EXERCISE AIM:
Produce word for word the lines of the data below running from the one that has "lru_lambda = jnp.log(a0) - jnp.log1p(-a0)" to the one that has "A Trainium2 kernel in Tile, and", inclusive, and no others.

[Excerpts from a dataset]
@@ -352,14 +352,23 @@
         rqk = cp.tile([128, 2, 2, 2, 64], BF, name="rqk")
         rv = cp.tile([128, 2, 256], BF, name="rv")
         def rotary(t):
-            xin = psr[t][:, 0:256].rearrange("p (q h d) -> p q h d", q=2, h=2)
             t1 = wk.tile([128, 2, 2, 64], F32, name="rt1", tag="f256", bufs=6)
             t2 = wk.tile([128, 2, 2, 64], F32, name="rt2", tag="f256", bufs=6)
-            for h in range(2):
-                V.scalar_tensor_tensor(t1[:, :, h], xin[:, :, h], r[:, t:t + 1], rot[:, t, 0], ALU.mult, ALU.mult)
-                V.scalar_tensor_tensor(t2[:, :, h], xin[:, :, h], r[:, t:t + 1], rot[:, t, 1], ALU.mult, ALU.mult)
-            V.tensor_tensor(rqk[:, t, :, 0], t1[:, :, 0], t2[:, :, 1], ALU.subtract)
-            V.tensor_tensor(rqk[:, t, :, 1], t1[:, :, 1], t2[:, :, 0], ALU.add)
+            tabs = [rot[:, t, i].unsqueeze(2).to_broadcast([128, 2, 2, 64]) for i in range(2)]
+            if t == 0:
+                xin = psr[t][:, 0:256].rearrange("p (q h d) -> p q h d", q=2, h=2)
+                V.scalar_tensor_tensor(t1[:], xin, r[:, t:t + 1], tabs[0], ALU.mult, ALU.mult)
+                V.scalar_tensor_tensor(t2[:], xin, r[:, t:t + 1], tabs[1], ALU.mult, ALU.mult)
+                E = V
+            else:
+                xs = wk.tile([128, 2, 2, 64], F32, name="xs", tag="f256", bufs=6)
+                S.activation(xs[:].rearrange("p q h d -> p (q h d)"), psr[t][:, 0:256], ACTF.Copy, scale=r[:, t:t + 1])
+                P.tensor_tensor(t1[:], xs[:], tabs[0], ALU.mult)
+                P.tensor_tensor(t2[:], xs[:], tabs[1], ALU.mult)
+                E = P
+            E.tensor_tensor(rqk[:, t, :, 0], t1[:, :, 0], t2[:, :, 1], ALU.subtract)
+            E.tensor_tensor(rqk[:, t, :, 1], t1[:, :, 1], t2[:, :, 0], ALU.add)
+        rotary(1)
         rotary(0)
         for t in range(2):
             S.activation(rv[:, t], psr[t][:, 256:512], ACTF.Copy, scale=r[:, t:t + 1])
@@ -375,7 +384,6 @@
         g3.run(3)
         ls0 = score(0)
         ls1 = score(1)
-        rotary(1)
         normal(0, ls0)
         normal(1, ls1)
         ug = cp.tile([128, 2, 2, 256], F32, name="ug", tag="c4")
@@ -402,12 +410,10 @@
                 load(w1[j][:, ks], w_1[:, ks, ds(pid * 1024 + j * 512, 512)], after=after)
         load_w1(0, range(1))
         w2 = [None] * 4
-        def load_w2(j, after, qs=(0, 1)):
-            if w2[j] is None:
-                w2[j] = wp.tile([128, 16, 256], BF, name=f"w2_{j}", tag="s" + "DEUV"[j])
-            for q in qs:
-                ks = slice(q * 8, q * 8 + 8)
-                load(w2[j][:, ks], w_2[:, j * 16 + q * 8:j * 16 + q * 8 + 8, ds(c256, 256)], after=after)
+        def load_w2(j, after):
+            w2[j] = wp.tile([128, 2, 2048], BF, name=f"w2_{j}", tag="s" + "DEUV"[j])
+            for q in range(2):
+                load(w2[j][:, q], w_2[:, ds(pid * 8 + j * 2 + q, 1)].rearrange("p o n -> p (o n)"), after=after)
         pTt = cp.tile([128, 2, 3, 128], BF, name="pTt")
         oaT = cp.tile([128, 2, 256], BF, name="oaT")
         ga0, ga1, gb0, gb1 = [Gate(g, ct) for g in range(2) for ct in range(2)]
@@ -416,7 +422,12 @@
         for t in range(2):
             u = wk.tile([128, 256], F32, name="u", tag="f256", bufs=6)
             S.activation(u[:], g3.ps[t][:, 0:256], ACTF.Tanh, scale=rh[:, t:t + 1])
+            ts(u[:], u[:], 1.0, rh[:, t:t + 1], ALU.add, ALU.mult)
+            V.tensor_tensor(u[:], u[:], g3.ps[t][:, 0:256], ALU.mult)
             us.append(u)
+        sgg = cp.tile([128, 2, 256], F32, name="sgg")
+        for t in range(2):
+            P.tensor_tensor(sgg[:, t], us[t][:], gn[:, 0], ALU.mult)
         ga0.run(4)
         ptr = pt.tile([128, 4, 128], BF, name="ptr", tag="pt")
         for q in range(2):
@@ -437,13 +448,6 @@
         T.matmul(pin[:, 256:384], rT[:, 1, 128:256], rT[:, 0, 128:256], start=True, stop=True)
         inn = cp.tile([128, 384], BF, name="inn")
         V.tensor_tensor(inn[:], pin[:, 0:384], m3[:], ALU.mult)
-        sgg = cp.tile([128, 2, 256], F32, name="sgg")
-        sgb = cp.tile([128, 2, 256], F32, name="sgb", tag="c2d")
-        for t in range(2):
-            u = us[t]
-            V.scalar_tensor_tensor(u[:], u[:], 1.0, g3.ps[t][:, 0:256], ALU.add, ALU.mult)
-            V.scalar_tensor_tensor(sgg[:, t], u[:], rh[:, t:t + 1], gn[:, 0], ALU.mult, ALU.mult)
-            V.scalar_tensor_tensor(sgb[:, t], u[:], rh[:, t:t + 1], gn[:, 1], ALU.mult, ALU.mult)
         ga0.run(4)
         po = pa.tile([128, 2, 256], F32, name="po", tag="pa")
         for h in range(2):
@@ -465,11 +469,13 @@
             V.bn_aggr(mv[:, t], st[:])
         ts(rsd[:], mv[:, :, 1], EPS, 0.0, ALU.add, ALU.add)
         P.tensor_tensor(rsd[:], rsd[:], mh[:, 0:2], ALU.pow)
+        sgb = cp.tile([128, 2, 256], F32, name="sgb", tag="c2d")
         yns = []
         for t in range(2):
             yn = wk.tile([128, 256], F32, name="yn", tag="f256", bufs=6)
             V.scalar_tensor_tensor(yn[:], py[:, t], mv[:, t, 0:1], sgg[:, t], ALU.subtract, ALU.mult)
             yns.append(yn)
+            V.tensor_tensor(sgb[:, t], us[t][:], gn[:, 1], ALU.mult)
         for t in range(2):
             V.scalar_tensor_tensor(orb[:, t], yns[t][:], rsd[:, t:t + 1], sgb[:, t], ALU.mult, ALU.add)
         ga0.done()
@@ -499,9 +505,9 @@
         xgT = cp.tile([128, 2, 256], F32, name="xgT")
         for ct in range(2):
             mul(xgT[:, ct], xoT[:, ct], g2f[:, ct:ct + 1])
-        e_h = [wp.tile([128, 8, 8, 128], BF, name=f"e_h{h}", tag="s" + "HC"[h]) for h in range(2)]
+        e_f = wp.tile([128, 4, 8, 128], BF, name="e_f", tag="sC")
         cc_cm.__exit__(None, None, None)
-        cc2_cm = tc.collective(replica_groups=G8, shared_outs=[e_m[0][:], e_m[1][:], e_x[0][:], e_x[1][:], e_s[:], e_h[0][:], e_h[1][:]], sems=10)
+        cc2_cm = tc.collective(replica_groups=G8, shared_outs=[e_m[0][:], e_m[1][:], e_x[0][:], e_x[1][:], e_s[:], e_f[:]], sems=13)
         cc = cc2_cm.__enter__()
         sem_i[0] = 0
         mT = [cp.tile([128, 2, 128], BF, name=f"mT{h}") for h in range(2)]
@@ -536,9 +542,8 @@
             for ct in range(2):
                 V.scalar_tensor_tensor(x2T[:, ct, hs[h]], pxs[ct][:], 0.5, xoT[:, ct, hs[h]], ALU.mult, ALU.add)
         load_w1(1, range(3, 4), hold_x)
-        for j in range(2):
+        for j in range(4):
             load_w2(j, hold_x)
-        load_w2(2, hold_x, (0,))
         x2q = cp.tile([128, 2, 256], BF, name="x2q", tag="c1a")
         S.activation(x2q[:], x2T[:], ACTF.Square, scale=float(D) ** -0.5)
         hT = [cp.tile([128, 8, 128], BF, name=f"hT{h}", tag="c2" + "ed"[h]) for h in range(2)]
--
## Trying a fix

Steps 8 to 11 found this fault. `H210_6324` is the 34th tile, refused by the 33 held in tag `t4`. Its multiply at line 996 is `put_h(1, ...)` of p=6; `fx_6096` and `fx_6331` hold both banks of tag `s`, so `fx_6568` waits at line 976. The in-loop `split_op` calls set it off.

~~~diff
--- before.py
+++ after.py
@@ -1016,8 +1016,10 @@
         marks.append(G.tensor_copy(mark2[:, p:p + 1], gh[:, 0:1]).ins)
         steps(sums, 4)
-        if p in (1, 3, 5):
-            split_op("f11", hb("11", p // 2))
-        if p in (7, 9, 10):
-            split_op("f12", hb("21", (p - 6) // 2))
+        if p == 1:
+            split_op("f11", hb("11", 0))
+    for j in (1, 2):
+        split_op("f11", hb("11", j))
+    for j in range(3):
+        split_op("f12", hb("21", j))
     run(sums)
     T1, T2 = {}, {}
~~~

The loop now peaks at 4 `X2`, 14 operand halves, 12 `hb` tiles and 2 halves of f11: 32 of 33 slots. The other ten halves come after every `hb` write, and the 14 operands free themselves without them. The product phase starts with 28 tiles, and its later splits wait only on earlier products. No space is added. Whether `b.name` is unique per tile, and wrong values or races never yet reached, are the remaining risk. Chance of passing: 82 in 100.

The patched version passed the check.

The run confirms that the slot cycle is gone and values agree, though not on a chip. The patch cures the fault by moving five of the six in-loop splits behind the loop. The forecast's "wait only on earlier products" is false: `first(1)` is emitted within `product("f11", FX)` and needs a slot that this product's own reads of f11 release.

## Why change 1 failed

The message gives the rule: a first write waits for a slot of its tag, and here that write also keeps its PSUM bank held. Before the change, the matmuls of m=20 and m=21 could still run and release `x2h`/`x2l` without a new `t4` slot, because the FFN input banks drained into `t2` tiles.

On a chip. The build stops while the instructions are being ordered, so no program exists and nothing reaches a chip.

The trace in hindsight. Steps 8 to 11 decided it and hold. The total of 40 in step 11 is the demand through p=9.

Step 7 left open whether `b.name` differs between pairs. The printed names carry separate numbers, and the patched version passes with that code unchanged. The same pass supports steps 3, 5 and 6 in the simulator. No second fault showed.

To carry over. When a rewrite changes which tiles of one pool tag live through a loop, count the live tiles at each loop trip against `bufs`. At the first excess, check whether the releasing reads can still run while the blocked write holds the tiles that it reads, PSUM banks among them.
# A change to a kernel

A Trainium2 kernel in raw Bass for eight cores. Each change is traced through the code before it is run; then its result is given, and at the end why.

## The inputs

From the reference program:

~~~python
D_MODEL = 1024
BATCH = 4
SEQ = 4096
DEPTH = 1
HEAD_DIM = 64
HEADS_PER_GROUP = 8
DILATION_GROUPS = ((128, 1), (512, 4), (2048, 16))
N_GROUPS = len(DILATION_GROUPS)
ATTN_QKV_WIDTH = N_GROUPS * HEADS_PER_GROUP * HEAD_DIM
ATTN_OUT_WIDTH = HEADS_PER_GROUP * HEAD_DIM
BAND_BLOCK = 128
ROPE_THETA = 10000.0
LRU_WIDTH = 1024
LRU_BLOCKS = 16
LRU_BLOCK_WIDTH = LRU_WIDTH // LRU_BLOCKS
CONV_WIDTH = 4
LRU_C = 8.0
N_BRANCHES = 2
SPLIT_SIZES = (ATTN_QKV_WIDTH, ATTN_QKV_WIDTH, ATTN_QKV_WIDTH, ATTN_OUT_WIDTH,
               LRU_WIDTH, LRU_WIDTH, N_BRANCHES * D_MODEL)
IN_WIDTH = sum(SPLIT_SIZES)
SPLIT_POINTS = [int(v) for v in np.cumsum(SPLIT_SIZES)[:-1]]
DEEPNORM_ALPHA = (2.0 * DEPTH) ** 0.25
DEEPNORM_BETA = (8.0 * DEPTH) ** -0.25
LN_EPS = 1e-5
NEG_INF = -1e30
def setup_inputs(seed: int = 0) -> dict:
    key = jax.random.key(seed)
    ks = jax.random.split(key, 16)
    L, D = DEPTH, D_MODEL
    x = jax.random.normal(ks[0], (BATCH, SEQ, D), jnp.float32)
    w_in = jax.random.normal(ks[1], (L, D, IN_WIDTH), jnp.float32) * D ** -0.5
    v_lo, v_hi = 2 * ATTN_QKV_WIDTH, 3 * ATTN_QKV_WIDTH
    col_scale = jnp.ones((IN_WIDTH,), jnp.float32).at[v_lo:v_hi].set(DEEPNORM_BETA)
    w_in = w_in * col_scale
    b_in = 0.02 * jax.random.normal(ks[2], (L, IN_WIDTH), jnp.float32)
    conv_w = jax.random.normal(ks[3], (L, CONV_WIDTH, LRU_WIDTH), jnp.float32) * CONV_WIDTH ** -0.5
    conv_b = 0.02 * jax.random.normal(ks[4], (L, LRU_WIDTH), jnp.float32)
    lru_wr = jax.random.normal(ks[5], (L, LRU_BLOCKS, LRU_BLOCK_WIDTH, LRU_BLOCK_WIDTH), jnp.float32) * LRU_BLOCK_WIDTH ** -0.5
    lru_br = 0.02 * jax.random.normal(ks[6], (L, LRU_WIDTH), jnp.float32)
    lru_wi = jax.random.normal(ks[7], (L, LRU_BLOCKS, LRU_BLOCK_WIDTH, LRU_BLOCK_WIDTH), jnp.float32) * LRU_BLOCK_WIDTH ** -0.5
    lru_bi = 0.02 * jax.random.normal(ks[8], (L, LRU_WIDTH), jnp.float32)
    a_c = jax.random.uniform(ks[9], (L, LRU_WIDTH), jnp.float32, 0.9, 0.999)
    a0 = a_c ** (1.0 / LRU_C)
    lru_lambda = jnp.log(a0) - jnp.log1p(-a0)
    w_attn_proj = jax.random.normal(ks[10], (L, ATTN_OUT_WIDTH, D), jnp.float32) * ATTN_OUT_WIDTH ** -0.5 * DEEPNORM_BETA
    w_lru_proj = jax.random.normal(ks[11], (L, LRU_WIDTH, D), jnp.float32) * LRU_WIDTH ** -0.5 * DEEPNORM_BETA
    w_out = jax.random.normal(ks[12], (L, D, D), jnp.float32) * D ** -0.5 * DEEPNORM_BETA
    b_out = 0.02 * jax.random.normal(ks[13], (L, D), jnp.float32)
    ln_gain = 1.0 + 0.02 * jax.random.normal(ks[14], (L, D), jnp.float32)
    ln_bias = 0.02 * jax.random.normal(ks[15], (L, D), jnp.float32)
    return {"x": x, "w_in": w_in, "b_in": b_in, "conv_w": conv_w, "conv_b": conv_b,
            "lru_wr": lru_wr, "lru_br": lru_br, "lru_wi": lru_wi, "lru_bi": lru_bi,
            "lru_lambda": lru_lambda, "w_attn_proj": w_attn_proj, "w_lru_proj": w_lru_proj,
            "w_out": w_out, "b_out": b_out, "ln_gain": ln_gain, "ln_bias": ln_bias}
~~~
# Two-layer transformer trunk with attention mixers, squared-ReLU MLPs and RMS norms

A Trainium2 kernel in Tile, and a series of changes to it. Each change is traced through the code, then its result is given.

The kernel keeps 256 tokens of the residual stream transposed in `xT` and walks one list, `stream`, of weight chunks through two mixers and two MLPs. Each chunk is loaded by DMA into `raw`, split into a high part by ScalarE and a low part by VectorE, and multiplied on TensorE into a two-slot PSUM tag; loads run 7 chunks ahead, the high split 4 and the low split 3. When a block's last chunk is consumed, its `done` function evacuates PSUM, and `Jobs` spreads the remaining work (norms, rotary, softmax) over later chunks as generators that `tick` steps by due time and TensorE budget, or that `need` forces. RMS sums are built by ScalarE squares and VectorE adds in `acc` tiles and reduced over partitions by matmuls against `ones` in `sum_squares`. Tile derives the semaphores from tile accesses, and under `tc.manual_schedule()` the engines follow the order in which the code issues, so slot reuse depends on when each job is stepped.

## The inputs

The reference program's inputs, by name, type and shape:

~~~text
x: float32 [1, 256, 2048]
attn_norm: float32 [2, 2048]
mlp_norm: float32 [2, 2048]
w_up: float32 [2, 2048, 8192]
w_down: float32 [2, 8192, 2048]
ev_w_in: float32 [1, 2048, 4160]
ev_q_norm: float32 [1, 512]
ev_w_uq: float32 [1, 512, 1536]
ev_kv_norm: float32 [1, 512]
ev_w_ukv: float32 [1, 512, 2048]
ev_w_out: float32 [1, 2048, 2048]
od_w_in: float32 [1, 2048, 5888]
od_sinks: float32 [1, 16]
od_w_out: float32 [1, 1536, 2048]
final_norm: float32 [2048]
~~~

RESULT FOR THIS TASK:
    lru_lambda = jnp.log(a0) - jnp.log1p(-a0)
    w_attn_proj = jax.random.normal(ks[10], (L, ATTN_OUT_WIDTH, D), jnp.float32) * ATTN_OUT_WIDTH ** -0.5 * DEEPNORM_BETA
    w_lru_proj = jax.random.normal(ks[11], (L, LRU_WIDTH, D), jnp.float32) * LRU_WIDTH ** -0.5 * DEEPNORM_BETA
    w_out = jax.random.normal(ks[12], (L, D, D), jnp.float32) * D ** -0.5 * DEEPNORM_BETA
    b_out = 0.02 * jax.random.normal(ks[13], (L, D), jnp.float32)
    ln_gain = 1.0 + 0.02 * jax.random.normal(ks[14], (L, D), jnp.float32)
    ln_bias = 0.02 * jax.random.normal(ks[15], (L, D), jnp.float32)
    return {"x": x, "w_in": w_in, "b_in": b_in, "conv_w": conv_w, "conv_b": conv_b,
            "lru_wr": lru_wr, "lru_br": lru_br, "lru_wi": lru_wi, "lru_bi": lru_bi,
            "lru_lambda": lru_lambda, "w_attn_proj": w_attn_proj, "w_lru_proj": w_lru_proj,
            "w_out": w_out, "b_out": b_out, "ln_gain": ln_gain, "ln_bias": ln_bias}
~~~
# Two-layer transformer trunk with attention mixers, squared-ReLU MLPs and RMS norms

A Trainium2 kernel in Tile, and a series of changes to it. Each change is traced through the code, then its result is given.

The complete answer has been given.